____ Given data

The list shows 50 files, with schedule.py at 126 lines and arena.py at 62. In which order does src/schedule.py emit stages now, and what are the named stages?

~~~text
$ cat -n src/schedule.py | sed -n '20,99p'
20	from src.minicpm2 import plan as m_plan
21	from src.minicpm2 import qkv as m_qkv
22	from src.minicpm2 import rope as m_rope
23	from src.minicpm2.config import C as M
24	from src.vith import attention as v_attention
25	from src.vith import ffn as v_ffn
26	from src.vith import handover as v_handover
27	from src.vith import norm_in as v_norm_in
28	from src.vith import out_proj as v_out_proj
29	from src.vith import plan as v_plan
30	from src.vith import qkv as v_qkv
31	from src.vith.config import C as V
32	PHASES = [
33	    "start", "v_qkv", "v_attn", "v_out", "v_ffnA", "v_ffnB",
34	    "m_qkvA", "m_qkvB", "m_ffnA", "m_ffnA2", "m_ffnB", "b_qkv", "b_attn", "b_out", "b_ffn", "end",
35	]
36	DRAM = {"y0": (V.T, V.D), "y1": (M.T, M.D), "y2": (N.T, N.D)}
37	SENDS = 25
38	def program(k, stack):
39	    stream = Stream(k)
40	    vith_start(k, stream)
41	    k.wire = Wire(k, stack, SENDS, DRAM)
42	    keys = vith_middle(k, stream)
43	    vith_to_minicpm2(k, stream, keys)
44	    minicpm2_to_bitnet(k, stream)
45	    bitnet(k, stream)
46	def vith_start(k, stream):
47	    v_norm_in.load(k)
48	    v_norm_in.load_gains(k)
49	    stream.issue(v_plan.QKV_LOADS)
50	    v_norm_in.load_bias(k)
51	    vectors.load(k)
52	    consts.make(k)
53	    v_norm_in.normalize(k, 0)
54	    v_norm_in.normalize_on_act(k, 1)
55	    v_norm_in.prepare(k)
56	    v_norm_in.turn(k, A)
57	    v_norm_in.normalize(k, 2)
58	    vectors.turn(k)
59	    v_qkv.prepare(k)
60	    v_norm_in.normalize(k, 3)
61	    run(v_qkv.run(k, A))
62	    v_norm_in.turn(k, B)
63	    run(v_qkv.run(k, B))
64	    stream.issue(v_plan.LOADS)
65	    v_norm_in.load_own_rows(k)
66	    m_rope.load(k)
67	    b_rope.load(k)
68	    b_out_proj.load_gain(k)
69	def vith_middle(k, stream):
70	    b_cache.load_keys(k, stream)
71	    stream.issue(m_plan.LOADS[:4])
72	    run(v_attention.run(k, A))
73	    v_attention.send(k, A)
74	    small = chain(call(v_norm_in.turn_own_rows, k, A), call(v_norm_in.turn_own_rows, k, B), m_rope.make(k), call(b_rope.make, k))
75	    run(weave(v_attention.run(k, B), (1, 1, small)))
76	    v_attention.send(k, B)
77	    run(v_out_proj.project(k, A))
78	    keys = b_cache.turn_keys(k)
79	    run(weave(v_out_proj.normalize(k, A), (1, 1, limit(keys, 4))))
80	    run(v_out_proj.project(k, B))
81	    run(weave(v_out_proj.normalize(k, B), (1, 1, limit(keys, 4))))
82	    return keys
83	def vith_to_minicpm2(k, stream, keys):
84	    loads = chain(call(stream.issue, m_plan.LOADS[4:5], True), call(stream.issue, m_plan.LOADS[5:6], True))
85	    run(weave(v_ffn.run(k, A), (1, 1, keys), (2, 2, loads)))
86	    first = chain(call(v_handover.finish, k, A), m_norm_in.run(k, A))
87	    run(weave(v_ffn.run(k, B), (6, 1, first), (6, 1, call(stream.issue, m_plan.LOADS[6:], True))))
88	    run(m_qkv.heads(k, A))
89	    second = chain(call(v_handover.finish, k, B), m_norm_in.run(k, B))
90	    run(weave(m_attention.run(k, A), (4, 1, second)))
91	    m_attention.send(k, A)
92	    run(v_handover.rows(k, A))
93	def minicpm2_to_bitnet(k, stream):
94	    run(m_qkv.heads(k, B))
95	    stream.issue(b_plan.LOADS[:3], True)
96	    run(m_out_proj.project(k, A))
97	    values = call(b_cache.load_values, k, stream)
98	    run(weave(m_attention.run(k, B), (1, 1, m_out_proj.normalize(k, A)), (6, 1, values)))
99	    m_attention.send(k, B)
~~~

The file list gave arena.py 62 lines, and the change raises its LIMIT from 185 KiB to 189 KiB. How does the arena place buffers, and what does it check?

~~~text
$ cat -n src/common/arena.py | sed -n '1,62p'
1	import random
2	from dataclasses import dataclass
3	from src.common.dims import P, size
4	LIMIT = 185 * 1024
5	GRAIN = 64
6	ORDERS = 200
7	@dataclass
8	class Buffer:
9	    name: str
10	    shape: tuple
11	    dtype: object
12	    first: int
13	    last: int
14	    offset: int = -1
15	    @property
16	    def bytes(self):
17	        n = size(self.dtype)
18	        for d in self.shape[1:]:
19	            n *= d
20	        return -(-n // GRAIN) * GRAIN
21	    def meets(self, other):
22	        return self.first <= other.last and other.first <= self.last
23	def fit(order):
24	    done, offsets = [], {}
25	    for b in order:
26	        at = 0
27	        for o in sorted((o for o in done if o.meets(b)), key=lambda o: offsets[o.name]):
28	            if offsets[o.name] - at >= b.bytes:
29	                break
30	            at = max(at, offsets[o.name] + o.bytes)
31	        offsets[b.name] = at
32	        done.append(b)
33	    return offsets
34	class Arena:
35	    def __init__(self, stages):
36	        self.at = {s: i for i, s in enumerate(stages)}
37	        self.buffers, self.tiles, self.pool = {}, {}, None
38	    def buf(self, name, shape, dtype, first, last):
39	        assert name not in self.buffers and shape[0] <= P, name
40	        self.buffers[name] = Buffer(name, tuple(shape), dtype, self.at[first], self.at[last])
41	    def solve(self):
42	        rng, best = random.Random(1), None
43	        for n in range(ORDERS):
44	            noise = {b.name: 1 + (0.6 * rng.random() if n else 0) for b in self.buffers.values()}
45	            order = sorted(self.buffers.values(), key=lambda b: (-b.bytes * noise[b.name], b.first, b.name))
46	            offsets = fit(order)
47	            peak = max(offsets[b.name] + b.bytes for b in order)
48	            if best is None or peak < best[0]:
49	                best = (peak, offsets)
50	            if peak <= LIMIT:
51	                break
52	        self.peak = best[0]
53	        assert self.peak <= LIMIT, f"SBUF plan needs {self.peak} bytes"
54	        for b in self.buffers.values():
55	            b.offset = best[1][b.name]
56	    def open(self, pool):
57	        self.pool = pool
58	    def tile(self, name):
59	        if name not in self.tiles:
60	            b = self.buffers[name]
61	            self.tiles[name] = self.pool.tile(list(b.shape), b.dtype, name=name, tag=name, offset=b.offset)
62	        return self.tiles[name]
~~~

________

● **Aim of the task**
Check each line of the material above for the word "issue", then state how many lines hold it. Only the number.

● **Solved exercise**
6